## Goal of the exercise
Below is a listing. Set down exactly the lines from the one containing "- **Loads of" through the one containing "- **Queries under", both ends included, and leave out the rest.

## Raw data
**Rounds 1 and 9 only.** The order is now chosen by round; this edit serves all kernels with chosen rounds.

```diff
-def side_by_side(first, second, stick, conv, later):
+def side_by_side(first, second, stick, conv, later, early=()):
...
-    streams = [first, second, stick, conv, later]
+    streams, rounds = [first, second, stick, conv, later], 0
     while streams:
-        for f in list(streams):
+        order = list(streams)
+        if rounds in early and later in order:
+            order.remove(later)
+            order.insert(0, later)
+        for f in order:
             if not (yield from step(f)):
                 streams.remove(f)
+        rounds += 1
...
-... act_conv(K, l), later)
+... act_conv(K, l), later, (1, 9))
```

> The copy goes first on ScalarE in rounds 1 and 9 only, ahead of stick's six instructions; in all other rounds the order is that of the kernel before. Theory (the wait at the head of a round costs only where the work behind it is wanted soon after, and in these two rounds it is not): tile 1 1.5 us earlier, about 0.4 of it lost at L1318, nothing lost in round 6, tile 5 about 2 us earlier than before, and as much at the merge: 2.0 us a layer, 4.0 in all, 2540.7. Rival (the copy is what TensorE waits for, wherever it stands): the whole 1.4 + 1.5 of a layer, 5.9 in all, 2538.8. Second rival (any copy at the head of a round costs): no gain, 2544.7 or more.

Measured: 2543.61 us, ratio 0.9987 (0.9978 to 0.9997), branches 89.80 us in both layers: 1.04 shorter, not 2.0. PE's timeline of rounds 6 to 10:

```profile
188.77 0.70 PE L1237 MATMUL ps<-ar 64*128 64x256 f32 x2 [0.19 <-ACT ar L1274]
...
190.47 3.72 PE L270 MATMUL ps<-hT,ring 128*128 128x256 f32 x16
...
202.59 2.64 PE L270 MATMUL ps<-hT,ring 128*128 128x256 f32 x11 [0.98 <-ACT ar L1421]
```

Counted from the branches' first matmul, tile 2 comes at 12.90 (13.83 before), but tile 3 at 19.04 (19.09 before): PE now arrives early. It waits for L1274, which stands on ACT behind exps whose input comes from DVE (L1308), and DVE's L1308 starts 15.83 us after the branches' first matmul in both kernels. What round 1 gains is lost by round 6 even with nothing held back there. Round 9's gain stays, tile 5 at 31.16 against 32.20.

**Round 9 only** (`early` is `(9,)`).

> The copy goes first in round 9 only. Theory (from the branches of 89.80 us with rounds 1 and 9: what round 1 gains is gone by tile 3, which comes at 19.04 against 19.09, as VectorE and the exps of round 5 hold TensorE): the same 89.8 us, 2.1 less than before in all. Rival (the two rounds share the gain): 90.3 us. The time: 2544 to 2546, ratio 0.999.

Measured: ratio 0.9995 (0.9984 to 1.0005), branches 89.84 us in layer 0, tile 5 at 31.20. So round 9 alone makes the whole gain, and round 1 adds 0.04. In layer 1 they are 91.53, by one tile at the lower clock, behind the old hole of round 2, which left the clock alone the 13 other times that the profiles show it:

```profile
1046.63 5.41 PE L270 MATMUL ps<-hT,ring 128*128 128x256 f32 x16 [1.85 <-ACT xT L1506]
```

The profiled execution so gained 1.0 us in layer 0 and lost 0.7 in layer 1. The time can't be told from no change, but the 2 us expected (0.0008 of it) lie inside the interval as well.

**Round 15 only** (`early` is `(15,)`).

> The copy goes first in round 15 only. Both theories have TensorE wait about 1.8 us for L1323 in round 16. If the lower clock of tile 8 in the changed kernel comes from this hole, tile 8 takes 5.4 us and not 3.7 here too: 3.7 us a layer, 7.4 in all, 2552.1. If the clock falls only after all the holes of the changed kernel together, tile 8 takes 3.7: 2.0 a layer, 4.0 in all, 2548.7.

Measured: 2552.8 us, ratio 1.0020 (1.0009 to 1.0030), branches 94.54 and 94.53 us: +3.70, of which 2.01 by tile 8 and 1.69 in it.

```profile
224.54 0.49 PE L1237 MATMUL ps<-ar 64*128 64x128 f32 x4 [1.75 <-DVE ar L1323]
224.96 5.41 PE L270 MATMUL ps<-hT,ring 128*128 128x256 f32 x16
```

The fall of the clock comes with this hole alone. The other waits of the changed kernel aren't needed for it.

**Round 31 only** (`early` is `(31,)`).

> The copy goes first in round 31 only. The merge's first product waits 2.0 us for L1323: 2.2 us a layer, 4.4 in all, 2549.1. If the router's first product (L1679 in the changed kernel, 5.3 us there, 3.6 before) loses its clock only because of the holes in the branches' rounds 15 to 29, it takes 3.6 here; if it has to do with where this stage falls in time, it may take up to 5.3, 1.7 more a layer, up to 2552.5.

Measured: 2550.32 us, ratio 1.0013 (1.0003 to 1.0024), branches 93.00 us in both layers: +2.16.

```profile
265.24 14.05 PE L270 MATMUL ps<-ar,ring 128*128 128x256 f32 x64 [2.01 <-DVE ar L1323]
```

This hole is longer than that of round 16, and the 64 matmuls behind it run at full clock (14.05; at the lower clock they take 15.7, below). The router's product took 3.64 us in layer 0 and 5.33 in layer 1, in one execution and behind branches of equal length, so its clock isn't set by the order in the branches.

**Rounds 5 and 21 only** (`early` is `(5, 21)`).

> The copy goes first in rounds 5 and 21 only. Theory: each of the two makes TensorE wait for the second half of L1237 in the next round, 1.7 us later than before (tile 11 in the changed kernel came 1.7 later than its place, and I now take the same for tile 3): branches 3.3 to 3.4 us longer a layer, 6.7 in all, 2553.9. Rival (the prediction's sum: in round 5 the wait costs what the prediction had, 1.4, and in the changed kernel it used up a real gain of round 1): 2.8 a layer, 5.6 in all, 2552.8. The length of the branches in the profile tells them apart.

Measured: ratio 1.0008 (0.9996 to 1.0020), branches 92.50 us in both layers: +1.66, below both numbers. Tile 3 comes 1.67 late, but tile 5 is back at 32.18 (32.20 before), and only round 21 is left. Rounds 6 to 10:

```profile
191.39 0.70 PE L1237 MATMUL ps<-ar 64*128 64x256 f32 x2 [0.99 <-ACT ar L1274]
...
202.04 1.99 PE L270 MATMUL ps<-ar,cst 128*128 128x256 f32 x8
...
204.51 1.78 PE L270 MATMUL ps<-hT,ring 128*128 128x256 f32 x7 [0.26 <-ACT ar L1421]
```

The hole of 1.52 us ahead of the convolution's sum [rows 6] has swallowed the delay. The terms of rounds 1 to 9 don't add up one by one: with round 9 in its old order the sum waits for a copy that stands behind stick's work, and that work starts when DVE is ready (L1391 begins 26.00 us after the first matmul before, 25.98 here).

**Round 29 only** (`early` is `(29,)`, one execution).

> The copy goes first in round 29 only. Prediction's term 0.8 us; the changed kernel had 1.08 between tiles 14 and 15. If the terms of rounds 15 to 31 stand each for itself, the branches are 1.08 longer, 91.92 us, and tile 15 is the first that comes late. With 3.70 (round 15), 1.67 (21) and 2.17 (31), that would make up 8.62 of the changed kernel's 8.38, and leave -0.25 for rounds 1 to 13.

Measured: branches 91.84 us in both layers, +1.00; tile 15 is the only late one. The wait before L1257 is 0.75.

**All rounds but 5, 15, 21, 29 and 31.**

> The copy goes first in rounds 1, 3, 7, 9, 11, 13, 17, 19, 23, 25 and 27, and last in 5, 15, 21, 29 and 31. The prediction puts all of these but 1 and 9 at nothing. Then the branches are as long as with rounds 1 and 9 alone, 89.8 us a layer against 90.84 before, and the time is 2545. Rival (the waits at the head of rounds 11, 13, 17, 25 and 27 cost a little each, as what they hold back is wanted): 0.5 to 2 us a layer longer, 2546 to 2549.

* * *

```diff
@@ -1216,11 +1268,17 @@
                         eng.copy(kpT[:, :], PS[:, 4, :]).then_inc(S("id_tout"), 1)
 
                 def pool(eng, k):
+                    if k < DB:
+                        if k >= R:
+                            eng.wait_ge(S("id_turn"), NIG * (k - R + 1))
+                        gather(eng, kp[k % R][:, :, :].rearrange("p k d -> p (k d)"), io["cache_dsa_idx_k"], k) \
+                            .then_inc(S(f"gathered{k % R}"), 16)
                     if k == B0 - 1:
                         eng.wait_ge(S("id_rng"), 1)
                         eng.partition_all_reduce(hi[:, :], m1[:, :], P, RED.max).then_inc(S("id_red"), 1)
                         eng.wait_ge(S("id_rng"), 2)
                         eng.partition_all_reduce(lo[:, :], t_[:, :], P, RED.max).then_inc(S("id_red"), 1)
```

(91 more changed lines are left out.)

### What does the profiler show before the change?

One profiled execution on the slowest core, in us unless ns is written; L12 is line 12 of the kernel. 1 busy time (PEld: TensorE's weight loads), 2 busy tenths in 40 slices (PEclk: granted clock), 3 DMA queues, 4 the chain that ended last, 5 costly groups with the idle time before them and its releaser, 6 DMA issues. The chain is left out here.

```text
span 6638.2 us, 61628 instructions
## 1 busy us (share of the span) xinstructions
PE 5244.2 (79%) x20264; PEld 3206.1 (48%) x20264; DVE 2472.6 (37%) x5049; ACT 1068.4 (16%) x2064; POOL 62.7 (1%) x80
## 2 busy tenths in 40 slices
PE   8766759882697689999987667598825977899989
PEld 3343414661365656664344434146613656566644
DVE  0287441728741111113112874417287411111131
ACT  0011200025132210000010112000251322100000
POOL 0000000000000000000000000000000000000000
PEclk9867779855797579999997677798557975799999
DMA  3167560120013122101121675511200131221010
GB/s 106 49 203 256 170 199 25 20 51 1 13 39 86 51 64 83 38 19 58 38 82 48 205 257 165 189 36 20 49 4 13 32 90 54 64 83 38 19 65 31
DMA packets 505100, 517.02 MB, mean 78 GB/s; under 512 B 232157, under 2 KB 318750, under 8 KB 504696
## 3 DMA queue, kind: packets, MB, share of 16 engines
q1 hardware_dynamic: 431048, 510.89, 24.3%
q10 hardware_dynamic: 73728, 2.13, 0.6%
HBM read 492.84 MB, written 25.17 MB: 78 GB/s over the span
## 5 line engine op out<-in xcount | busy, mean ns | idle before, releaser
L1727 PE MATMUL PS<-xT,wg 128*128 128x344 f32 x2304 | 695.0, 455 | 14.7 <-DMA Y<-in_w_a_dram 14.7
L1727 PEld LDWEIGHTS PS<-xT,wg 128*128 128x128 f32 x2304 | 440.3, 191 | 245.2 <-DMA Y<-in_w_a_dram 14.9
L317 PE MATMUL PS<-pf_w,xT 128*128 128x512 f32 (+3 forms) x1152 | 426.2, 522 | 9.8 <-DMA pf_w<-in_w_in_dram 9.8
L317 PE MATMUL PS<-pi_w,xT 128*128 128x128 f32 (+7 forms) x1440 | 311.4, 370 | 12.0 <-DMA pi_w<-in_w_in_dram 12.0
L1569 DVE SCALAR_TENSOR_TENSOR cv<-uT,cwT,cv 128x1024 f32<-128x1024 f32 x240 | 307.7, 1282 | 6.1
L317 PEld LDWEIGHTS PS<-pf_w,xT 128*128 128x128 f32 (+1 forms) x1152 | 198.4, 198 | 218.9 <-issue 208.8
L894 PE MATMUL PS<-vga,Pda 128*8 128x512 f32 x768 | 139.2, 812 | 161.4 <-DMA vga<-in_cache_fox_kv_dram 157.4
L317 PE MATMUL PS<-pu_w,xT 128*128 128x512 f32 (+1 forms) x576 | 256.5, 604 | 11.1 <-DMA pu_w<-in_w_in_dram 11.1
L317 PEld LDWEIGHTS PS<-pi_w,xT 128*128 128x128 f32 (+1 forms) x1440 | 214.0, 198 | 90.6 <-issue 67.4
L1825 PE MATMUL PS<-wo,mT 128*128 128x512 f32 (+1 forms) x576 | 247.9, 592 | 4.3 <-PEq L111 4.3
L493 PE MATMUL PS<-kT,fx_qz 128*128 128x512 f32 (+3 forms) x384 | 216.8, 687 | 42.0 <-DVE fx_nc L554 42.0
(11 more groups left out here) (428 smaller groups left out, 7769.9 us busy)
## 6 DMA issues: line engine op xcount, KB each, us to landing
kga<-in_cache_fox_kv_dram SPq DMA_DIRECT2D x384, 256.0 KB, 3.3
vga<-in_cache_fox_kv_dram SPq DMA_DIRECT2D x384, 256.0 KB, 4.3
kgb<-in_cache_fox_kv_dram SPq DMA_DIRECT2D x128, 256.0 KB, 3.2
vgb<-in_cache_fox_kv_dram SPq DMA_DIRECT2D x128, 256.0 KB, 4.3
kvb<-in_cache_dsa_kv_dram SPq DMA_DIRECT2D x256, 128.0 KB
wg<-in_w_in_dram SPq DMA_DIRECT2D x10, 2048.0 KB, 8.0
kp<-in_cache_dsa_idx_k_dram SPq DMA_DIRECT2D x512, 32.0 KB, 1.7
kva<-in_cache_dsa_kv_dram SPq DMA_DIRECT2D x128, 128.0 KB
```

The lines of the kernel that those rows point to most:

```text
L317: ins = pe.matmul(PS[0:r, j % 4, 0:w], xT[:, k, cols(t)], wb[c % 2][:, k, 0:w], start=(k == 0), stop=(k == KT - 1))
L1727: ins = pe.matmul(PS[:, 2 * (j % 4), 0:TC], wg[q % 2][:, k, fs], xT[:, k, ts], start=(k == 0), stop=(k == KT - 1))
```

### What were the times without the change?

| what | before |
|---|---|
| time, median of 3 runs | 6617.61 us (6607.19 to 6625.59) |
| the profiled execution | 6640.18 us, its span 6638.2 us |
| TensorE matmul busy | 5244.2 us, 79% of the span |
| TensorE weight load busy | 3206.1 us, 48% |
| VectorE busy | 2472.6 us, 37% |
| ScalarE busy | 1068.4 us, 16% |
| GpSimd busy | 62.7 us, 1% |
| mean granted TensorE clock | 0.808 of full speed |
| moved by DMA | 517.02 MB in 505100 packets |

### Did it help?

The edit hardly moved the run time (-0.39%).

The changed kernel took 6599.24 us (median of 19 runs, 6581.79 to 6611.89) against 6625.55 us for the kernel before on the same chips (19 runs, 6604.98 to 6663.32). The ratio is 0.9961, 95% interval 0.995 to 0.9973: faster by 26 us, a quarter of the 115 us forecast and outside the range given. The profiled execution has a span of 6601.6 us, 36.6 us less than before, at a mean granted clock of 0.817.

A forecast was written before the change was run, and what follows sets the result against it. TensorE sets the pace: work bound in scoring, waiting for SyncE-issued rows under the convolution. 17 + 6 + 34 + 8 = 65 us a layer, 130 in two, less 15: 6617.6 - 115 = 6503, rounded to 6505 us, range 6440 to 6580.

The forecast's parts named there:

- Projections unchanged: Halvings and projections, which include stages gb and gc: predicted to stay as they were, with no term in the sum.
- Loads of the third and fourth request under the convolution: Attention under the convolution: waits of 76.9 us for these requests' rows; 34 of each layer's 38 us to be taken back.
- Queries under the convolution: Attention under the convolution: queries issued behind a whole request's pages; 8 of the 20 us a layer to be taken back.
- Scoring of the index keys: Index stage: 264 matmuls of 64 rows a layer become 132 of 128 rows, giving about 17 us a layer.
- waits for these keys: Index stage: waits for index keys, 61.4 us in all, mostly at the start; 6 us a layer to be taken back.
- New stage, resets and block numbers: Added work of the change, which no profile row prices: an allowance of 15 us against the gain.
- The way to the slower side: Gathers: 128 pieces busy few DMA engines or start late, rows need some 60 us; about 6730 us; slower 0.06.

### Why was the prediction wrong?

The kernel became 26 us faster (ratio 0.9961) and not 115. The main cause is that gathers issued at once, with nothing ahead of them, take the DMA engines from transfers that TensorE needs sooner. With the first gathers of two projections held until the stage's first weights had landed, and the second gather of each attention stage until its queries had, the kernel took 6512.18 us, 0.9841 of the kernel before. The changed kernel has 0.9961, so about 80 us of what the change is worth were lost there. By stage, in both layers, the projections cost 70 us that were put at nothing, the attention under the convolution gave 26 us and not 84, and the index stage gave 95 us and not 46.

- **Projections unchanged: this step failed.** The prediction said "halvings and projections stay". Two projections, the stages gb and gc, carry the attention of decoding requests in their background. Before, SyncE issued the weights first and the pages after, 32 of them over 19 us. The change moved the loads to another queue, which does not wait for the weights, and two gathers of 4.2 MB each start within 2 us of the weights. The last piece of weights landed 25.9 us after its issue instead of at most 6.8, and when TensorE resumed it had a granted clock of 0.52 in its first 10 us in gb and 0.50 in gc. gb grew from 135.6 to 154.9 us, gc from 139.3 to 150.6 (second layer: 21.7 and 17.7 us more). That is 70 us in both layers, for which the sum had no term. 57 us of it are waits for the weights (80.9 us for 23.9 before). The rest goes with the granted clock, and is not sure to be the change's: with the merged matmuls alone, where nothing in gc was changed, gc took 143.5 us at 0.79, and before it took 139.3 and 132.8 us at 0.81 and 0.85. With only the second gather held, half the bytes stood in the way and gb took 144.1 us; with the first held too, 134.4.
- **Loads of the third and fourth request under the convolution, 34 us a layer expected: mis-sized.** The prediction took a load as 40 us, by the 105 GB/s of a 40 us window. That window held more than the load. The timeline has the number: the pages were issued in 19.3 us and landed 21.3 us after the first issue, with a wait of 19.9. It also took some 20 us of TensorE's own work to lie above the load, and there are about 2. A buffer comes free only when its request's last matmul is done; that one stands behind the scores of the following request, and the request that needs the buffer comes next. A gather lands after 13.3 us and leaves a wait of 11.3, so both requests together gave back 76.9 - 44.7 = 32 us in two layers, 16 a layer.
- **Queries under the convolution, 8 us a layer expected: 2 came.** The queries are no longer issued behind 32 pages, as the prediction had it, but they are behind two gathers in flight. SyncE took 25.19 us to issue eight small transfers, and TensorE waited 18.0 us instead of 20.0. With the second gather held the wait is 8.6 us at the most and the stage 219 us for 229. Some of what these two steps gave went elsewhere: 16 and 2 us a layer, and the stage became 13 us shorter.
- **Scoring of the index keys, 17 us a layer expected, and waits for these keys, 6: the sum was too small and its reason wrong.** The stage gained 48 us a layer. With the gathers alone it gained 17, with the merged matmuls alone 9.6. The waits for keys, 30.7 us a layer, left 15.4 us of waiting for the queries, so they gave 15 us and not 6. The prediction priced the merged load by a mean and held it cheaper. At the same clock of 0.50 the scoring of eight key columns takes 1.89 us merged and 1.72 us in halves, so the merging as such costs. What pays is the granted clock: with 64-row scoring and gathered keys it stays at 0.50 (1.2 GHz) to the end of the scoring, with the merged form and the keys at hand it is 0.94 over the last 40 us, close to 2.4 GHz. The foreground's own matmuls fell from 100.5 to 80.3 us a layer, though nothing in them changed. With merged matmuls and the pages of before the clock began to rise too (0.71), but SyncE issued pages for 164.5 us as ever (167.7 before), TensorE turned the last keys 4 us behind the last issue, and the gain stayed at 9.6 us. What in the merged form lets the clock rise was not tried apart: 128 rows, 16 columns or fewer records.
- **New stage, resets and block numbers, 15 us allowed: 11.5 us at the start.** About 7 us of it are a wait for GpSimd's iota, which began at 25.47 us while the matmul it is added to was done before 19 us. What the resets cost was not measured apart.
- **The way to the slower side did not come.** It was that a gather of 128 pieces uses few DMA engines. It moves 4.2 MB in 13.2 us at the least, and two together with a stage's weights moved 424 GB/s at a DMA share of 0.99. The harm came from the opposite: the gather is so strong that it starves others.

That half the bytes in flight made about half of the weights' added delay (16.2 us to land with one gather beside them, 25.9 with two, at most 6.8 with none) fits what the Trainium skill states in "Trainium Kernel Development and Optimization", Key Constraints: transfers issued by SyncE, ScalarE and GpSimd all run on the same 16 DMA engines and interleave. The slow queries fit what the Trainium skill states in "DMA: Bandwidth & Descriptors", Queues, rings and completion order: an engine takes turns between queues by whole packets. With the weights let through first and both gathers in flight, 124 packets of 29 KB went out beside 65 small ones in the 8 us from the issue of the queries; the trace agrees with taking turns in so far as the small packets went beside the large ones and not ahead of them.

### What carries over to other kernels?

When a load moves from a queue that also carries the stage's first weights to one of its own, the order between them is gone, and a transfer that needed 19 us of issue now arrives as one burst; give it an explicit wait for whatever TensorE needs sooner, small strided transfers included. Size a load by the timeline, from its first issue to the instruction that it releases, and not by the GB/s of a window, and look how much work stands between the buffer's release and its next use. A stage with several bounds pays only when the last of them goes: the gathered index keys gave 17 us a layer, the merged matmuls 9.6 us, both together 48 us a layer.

## Exercise answer
- **Loads of the third and fourth request under the convolution, 34 us a layer expected: mis-sized.** The prediction took a load as 40 us, by the 105 GB/s of a 40 us window. That window held more than the load. The timeline has the number: the pages were issued in 19.3 us and landed 21.3 us after the first issue, with a wait of 19.9. It also took some 20 us of TensorE's own work to lie above the load, and there are about 2. A buffer comes free only when its request's last matmul is done; that one stands behind the scores of the following request, and the request that needs the buffer comes next. A gather lands after 13.3 us and leaves a wait of 11.3, so both requests together gave back 76.9 - 44.7 = 32 us in two layers, 16 a layer.
- **Queries under the convolution, 8 us a layer expected: 2 came.** The queries are no longer issued behind 32 pages, as the prediction had it, but they are behind two gathers in flight. SyncE took 25.19 us to issue eight small transfers, and TensorE waited 18.0 us instead of 20.0. With the second gather held the wait is 8.6 us at the most and the stage 219 us for 229. Some of what these two steps gave went elsewhere: 16 and 2 us a layer, and the stage became 13 us shorter.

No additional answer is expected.